Exactly as written, restate the material below from its first line through the line containing "SSD_HEAD_DIM = 64", and stop there.

.....

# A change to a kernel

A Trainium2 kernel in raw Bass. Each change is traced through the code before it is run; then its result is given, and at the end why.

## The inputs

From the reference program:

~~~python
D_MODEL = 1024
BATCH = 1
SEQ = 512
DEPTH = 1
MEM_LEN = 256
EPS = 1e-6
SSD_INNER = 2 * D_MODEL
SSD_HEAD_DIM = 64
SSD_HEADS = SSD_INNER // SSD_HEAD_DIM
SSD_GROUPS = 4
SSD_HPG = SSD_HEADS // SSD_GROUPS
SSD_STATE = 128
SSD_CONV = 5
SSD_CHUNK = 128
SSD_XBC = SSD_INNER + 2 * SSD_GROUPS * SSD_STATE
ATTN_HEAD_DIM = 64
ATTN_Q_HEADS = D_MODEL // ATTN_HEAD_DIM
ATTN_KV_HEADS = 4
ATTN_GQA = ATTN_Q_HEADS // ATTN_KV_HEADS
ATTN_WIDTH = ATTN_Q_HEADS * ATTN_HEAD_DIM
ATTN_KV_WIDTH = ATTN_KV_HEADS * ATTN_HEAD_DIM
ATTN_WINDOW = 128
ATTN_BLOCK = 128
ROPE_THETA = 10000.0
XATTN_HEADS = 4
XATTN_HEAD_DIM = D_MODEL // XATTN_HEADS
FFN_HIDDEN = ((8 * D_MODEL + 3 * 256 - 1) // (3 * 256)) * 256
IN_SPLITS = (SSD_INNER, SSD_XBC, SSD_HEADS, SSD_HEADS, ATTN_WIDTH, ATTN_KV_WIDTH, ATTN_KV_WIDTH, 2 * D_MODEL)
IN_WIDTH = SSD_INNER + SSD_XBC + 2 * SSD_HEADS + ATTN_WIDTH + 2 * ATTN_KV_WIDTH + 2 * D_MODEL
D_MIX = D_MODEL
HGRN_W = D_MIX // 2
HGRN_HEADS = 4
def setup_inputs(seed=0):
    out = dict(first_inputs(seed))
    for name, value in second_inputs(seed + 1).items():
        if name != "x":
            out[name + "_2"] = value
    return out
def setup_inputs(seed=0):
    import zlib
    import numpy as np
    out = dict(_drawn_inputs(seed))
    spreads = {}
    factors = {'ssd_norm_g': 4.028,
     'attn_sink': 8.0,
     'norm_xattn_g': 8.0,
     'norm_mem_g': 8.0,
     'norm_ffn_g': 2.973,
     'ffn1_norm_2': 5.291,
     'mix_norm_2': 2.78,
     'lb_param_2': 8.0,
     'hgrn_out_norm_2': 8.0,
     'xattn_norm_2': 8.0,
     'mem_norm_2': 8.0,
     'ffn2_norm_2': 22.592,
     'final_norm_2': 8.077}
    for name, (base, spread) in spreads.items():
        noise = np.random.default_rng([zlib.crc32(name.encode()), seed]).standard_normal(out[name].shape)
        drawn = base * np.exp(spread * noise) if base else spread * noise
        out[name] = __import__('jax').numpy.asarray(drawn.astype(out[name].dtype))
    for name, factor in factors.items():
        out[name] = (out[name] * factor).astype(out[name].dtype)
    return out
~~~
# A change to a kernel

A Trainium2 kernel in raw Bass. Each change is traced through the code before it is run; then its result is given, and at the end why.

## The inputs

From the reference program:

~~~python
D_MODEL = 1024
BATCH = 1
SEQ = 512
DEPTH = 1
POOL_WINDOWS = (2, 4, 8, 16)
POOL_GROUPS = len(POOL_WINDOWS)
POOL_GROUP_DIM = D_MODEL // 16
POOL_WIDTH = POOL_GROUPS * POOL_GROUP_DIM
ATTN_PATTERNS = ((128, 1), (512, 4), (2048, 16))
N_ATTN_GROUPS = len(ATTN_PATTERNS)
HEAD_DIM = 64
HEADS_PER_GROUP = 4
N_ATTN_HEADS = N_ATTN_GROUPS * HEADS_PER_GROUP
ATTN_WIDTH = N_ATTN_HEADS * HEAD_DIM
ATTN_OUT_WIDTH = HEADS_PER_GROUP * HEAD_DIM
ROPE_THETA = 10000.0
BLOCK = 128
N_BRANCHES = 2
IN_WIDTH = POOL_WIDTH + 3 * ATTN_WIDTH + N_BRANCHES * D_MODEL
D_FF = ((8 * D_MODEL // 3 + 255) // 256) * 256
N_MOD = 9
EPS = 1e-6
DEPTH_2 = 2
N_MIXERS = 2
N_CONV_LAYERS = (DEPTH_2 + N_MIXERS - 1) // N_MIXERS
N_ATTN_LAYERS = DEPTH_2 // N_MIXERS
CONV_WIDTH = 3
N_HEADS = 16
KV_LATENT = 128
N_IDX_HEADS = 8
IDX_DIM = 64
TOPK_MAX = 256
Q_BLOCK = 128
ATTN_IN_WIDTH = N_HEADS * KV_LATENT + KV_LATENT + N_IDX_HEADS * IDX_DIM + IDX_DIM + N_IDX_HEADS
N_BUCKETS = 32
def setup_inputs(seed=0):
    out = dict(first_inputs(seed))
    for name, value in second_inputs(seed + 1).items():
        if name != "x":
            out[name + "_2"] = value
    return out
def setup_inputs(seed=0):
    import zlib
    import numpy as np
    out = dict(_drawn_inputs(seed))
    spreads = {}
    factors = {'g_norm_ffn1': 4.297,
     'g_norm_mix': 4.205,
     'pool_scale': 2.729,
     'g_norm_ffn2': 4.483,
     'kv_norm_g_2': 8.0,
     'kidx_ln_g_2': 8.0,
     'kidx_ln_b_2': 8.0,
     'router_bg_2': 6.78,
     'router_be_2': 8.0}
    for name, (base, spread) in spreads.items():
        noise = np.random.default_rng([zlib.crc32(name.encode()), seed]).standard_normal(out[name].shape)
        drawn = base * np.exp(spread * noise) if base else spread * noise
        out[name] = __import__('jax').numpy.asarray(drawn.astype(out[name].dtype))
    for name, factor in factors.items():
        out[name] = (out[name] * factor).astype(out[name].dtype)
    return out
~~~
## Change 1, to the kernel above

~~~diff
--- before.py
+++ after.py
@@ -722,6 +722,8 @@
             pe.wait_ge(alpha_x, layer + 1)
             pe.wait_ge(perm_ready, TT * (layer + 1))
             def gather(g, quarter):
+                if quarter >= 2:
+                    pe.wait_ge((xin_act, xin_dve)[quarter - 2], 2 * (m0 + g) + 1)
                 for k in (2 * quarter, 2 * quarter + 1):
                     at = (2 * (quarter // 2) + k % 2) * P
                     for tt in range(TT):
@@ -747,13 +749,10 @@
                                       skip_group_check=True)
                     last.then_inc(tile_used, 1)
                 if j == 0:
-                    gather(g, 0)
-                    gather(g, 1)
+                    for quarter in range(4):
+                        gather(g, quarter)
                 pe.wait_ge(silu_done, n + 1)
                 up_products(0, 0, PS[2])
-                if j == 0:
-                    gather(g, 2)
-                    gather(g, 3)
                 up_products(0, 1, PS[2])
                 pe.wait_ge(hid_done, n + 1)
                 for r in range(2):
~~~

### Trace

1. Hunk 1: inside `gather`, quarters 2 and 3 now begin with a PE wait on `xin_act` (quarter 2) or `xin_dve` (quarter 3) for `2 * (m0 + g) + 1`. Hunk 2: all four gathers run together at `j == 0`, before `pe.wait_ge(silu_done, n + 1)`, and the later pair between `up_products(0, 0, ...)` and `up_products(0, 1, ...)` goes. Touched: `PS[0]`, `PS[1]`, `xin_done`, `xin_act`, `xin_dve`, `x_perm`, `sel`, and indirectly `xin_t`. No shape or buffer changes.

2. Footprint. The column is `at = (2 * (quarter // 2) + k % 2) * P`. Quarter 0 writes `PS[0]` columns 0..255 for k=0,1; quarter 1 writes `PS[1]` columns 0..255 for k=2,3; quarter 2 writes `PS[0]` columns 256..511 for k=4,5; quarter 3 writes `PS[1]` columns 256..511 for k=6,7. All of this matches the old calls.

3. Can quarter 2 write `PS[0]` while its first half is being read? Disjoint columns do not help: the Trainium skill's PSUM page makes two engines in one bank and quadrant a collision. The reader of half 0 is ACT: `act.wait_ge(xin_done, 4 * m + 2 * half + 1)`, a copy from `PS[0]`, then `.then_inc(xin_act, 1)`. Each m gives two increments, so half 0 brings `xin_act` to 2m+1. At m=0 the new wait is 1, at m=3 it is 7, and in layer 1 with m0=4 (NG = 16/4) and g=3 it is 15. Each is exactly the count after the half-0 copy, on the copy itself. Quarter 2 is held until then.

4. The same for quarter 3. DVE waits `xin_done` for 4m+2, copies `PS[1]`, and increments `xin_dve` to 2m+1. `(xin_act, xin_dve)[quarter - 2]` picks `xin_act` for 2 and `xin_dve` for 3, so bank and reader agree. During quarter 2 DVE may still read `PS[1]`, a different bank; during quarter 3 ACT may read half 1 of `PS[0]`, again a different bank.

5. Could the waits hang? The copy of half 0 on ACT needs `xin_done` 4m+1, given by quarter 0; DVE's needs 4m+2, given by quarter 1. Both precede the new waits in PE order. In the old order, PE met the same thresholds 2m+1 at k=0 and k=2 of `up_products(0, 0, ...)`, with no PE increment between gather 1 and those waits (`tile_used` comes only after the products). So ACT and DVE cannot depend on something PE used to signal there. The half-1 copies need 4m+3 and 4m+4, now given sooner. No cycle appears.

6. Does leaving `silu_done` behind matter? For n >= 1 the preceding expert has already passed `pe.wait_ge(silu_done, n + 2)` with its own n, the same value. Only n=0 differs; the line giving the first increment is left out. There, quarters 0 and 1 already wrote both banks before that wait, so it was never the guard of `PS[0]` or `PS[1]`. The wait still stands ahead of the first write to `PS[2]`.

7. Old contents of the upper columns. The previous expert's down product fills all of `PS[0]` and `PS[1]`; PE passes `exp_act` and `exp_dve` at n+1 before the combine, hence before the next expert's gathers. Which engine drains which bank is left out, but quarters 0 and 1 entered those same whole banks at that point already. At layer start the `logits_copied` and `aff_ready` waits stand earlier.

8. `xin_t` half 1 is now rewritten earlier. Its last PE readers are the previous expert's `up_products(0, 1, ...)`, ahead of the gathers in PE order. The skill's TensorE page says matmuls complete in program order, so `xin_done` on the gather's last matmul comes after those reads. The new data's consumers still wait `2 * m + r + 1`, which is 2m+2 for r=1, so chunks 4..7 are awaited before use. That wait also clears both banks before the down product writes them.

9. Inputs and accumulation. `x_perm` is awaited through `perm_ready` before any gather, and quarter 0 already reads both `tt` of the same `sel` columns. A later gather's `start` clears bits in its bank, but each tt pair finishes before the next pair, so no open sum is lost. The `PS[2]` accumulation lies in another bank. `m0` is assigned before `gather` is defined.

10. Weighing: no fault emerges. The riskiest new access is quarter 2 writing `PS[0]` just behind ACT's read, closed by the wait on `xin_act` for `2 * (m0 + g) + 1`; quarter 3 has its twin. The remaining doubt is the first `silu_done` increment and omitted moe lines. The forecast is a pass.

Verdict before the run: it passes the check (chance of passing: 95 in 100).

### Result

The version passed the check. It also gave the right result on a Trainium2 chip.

.....

▸ **TASK ANSWER**:
# A change to a kernel

A Trainium2 kernel in raw Bass. Each change is traced through the code before it is run; then its result is given, and at the end why.

## The inputs

From the reference program:

~~~python
D_MODEL = 1024
BATCH = 1
SEQ = 512
DEPTH = 1
MEM_LEN = 256
EPS = 1e-6
SSD_INNER = 2 * D_MODEL
SSD_HEAD_DIM = 64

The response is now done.